Stored dataset items
################

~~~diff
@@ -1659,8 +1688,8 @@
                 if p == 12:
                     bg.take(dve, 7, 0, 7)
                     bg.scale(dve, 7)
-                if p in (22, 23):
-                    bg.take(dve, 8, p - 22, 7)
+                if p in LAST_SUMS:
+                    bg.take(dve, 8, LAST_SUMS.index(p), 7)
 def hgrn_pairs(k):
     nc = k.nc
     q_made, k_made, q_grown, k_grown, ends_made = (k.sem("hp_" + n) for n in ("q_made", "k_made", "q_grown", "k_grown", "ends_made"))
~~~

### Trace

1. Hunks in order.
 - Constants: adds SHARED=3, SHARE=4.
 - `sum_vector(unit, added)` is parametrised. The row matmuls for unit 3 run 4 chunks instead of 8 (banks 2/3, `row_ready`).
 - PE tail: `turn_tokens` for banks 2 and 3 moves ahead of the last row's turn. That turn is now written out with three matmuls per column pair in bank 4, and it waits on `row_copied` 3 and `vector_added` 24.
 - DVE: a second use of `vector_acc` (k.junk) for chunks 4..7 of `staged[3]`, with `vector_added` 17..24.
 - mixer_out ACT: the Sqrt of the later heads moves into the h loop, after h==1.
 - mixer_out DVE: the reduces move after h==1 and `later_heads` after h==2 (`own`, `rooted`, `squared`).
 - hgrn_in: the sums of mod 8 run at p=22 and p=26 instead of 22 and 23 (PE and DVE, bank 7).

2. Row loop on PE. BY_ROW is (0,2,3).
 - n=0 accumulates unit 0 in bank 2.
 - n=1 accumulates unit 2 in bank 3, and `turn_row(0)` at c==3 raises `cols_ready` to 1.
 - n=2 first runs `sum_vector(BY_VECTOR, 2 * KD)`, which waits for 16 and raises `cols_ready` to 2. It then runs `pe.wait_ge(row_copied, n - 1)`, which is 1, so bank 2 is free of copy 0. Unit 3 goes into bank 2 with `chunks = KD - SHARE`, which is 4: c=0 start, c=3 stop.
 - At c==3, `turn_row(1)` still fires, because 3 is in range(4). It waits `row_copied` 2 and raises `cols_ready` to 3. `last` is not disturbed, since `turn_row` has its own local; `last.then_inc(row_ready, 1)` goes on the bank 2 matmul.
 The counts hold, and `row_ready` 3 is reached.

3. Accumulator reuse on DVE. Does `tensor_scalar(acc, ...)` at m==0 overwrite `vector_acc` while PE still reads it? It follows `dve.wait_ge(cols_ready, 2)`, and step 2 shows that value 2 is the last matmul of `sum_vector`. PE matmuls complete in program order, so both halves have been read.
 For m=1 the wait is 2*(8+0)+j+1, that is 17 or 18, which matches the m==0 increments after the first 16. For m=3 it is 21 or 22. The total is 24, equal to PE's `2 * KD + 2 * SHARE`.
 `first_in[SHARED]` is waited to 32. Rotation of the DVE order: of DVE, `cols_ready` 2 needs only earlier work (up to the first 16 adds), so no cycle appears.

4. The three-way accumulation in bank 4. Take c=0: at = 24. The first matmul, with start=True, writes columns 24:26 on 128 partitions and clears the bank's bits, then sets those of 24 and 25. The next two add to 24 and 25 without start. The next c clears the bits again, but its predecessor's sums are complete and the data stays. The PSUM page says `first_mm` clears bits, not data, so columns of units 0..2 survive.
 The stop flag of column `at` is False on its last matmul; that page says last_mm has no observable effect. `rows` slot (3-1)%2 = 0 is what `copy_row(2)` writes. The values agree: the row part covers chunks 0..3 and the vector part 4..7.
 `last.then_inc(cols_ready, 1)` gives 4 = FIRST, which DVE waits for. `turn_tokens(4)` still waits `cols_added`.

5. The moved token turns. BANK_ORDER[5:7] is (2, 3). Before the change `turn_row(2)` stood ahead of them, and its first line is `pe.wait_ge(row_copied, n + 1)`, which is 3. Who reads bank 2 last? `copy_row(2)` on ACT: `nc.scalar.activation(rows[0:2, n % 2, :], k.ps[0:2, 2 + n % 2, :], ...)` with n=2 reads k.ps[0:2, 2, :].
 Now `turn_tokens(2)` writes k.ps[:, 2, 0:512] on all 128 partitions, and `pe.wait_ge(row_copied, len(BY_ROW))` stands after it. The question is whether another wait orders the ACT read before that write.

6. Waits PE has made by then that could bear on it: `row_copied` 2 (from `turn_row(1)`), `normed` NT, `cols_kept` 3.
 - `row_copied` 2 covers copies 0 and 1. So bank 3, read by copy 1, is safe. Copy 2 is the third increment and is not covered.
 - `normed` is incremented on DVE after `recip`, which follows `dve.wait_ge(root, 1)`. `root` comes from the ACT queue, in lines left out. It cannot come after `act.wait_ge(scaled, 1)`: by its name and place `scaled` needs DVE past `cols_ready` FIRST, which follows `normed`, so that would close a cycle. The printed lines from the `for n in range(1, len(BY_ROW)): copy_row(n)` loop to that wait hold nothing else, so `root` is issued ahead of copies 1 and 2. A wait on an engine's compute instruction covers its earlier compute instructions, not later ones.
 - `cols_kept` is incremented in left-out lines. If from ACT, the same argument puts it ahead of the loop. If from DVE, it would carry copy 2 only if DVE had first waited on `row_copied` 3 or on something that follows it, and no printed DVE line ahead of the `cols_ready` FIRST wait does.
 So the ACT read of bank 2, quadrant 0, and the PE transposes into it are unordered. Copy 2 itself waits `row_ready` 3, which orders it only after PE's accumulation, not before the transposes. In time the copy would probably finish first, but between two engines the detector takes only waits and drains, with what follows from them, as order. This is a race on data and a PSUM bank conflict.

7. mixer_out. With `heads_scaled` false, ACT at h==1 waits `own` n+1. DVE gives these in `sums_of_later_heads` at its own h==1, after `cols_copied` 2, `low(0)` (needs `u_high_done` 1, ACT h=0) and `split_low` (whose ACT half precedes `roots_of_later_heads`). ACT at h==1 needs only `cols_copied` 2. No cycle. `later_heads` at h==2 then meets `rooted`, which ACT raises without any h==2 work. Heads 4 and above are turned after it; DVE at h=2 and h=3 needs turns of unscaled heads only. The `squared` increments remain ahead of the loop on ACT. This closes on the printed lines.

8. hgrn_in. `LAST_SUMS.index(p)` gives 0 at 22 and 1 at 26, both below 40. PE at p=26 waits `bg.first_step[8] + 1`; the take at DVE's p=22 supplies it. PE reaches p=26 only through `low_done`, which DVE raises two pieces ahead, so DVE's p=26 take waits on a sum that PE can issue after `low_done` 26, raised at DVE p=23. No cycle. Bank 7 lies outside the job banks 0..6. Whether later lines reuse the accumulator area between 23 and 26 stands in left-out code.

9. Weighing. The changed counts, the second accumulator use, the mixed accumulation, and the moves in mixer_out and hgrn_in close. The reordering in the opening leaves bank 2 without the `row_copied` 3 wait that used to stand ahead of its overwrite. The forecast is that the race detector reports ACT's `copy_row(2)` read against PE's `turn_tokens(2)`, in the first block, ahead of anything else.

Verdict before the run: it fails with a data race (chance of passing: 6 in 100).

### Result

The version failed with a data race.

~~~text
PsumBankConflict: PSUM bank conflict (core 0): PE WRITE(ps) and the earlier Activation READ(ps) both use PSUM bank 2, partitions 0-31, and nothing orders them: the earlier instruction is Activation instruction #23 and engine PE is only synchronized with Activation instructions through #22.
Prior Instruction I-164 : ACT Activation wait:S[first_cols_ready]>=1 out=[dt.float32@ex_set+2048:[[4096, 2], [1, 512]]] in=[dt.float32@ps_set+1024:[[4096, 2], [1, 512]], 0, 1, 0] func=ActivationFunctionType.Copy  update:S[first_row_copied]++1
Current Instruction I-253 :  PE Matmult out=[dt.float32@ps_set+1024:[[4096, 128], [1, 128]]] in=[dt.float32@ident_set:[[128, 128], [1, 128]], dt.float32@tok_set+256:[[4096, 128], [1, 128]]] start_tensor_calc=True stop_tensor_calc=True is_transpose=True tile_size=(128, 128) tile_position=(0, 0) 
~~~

################

* _Activity_
Search the data for the string "moves" and copy every line where it appears.

* _Output below_
 - PE tail: `turn_tokens` for banks 2 and 3 moves ahead of the last row's turn. That turn is now written out with three matmuls per column pair in bank 4, and it waits on `row_copied` 3 and `vector_added` 24.
 - mixer_out ACT: the Sqrt of the later heads moves into the h loop, after h==1.
9. Weighing. The changed counts, the second accumulator use, the mixed accumulation, and the moves in mixer_out and hgrn_in close. The reordering in the opening leaves bank 2 without the `row_copied` 3 wait that used to stand ahead of its overwrite. The forecast is that the race detector reports ACT's `copy_row(2)` read against PE's `turn_tokens(2)`, in the first block, ahead of anything else.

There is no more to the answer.